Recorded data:
::::::

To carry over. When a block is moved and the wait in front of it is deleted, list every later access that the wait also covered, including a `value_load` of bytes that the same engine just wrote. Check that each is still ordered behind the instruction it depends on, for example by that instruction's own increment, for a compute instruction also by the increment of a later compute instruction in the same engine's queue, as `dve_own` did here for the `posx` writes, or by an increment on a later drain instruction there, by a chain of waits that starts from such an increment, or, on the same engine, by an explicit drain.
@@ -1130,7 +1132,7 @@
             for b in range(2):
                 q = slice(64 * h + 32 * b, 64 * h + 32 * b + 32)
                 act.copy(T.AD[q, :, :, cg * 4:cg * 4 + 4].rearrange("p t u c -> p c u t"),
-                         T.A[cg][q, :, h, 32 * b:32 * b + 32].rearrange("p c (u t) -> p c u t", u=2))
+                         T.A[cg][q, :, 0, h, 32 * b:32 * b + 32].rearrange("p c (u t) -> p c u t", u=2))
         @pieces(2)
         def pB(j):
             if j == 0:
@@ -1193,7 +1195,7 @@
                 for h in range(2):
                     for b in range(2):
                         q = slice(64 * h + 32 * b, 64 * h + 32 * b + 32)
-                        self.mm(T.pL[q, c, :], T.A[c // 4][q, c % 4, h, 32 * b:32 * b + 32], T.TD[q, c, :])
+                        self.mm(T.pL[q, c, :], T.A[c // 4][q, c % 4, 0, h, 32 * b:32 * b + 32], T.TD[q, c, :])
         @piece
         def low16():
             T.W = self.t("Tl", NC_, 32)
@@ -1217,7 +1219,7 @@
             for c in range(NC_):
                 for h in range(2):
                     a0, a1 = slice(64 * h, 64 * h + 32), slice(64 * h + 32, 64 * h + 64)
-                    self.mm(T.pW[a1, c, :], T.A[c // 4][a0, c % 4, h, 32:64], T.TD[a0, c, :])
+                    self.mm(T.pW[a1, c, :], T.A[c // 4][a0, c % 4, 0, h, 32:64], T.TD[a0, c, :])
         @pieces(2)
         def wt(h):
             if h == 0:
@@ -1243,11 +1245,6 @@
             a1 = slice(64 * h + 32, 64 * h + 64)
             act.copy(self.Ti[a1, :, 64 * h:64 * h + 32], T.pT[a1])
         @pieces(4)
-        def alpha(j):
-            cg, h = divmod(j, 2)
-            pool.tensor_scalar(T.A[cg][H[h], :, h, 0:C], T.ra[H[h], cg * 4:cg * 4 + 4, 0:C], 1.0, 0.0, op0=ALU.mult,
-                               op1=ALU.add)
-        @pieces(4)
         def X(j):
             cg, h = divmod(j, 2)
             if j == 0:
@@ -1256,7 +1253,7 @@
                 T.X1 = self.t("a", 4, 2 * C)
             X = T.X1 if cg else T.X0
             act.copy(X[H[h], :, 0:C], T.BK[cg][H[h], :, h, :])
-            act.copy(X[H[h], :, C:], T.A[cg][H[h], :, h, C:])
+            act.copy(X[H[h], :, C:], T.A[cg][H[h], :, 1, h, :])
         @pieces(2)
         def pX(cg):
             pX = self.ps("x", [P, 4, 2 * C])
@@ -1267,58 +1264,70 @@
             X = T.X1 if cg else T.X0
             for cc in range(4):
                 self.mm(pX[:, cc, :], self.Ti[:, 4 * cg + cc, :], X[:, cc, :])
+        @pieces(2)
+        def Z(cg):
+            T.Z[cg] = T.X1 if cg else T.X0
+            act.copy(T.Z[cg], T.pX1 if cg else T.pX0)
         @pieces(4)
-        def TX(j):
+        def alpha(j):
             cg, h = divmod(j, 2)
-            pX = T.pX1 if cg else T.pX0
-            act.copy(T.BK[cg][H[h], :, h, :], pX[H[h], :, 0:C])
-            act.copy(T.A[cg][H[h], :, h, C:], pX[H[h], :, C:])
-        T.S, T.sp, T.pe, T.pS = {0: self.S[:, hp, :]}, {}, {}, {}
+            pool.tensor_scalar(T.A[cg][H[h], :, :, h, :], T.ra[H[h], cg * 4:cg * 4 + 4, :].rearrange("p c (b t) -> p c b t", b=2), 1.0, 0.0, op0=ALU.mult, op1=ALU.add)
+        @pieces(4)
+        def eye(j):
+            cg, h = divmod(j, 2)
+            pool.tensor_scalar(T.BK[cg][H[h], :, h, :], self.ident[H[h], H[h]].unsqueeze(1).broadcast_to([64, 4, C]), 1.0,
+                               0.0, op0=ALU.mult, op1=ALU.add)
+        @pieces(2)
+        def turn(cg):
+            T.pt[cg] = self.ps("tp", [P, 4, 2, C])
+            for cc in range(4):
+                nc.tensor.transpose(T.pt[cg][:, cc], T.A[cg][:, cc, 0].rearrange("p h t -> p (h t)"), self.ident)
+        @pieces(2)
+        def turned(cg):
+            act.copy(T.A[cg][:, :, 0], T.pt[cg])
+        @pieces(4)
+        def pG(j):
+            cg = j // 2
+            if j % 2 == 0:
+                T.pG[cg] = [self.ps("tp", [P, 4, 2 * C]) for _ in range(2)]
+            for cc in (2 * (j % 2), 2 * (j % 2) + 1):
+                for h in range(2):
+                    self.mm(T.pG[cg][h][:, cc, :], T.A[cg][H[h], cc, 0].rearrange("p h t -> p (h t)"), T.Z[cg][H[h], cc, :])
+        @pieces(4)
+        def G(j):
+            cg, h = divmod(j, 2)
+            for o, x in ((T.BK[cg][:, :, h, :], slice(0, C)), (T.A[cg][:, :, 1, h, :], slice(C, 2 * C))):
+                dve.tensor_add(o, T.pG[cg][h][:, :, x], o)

::::::

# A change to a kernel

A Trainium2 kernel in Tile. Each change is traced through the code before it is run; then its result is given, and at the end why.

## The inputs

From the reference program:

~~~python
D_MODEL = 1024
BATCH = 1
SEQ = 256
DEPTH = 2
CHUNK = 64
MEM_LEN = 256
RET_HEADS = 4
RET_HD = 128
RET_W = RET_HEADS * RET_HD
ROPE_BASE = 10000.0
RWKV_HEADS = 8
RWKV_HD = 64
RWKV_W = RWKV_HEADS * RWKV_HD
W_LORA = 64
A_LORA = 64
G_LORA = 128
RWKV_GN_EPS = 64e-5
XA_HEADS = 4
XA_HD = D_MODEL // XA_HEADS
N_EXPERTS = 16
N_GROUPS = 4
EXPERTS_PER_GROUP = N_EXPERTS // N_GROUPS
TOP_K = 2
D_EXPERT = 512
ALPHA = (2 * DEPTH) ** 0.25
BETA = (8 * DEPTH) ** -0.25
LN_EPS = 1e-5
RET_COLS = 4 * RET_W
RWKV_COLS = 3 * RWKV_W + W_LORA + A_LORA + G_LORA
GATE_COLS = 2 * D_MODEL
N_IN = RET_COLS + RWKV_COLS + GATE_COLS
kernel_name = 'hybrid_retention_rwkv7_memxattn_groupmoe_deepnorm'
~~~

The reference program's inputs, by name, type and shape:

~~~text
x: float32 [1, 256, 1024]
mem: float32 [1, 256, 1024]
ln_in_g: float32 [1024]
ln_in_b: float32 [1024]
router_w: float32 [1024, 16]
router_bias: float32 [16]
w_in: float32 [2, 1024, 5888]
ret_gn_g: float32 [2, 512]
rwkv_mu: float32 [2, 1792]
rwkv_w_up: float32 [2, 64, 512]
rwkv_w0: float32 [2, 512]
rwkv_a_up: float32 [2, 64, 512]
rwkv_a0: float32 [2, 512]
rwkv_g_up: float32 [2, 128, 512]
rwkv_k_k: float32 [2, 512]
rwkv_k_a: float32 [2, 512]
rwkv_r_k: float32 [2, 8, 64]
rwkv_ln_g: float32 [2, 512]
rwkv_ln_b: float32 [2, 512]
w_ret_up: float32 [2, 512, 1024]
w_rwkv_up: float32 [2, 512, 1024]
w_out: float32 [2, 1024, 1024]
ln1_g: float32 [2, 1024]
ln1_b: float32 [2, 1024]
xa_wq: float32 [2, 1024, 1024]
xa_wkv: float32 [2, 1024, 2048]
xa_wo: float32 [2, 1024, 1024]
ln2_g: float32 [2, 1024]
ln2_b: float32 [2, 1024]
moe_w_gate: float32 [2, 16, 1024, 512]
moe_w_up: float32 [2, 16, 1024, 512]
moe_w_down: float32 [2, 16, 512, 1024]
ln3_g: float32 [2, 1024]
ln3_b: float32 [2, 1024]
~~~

::::::

Exercise goal — Give back exactly the lines above starting at the line where "EXPERTS_PER_GROUP = N_EXPERTS // N_GROUPS" appears and ending at the line where "rwkv_a_up: float32 [2, 64, 512]" appears, both included, with no other lines.

Result of this task —
EXPERTS_PER_GROUP = N_EXPERTS // N_GROUPS
TOP_K = 2
D_EXPERT = 512
ALPHA = (2 * DEPTH) ** 0.25
BETA = (8 * DEPTH) ** -0.25
LN_EPS = 1e-5
RET_COLS = 4 * RET_W
RWKV_COLS = 3 * RWKV_W + W_LORA + A_LORA + G_LORA
GATE_COLS = 2 * D_MODEL
N_IN = RET_COLS + RWKV_COLS + GATE_COLS
kernel_name = 'hybrid_retention_rwkv7_memxattn_groupmoe_deepnorm'
~~~

The reference program's inputs, by name, type and shape:

~~~text
x: float32 [1, 256, 1024]
mem: float32 [1, 256, 1024]
ln_in_g: float32 [1024]
ln_in_b: float32 [1024]
router_w: float32 [1024, 16]
router_bias: float32 [16]
w_in: float32 [2, 1024, 5888]
ret_gn_g: float32 [2, 512]
rwkv_mu: float32 [2, 1792]
rwkv_w_up: float32 [2, 64, 512]
rwkv_w0: float32 [2, 512]
rwkv_a_up: float32 [2, 64, 512]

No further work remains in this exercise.